• [Task description]
Go through the material below and copy each line where the word "factors" appears.

• [Data provided]

++++++

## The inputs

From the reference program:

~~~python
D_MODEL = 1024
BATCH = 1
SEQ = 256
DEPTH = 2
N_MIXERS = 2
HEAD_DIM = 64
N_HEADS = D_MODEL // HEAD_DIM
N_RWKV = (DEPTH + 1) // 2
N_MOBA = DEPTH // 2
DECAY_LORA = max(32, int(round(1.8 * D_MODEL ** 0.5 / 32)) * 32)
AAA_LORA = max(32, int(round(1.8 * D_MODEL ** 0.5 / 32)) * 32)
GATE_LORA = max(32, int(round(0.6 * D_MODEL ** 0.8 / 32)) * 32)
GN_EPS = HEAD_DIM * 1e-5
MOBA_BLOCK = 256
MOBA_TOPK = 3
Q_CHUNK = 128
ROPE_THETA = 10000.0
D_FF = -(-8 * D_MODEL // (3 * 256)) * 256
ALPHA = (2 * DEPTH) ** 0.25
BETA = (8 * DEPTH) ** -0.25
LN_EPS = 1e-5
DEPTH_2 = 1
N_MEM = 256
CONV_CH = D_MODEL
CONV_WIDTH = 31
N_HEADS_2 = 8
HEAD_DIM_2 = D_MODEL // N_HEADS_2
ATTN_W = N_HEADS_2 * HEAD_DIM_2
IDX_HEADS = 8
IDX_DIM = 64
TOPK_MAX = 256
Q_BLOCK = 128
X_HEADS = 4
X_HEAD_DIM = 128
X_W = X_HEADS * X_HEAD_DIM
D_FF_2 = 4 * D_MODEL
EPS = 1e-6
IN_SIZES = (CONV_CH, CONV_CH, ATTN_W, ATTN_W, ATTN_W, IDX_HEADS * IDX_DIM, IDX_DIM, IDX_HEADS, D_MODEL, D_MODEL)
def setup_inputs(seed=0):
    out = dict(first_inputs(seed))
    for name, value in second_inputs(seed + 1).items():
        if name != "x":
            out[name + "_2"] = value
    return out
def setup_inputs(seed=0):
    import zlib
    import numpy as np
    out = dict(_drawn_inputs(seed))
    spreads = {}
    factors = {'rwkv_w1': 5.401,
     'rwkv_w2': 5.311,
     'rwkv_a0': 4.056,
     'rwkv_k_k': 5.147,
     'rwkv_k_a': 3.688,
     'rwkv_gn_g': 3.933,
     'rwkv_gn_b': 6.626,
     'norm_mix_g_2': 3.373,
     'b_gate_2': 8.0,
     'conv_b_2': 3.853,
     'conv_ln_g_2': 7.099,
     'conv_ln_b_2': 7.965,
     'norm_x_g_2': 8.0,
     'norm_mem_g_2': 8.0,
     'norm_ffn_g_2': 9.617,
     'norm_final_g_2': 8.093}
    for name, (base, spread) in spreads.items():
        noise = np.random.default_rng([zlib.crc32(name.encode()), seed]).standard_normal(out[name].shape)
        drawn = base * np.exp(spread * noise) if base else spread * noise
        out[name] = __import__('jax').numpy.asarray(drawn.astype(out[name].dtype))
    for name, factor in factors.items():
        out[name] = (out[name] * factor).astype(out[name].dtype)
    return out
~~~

++++++

• [Result]
    factors = {'rwkv_w1': 5.401,
    for name, factor in factors.items():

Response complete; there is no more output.